For the listing below, give the number of lines that hold the string "Square", without anything else.
------------
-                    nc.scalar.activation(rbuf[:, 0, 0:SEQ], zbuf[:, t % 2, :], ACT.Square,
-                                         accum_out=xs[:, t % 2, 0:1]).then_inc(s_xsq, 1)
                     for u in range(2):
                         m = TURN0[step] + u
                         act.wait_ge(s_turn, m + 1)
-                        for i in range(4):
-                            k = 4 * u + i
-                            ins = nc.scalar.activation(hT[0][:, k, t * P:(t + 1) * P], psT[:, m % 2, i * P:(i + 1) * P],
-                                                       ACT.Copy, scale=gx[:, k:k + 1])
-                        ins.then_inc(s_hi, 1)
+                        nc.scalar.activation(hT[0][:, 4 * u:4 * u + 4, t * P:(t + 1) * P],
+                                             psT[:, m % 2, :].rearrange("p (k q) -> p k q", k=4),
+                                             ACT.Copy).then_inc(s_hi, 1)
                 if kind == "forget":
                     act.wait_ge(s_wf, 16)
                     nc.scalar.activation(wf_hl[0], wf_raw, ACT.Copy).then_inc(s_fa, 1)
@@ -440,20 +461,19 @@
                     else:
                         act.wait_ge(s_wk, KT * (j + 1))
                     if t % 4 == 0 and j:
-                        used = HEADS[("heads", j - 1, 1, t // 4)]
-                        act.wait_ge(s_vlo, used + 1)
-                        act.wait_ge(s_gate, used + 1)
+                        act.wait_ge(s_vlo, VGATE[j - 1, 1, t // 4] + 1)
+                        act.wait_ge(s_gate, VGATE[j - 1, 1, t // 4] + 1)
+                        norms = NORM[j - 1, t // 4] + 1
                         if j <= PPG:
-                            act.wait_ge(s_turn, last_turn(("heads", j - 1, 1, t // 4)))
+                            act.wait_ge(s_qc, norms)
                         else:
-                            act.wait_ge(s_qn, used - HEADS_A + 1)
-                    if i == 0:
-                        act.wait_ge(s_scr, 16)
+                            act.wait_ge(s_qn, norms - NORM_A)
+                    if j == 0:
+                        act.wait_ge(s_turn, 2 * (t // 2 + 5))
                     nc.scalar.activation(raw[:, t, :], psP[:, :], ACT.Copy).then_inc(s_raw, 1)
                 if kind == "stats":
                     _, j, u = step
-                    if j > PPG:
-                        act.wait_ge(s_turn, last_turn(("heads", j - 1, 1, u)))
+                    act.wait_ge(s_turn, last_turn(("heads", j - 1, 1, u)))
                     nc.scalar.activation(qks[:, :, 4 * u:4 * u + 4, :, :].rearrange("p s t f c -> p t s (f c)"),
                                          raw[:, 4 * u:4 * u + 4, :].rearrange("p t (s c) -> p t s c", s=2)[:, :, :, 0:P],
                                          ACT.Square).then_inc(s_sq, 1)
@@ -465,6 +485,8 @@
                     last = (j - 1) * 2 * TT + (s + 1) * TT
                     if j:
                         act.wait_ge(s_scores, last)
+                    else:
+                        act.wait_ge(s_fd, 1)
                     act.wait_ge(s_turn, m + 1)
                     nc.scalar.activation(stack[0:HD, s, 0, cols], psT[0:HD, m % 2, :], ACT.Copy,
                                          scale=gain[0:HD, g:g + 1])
------------
**Response**
2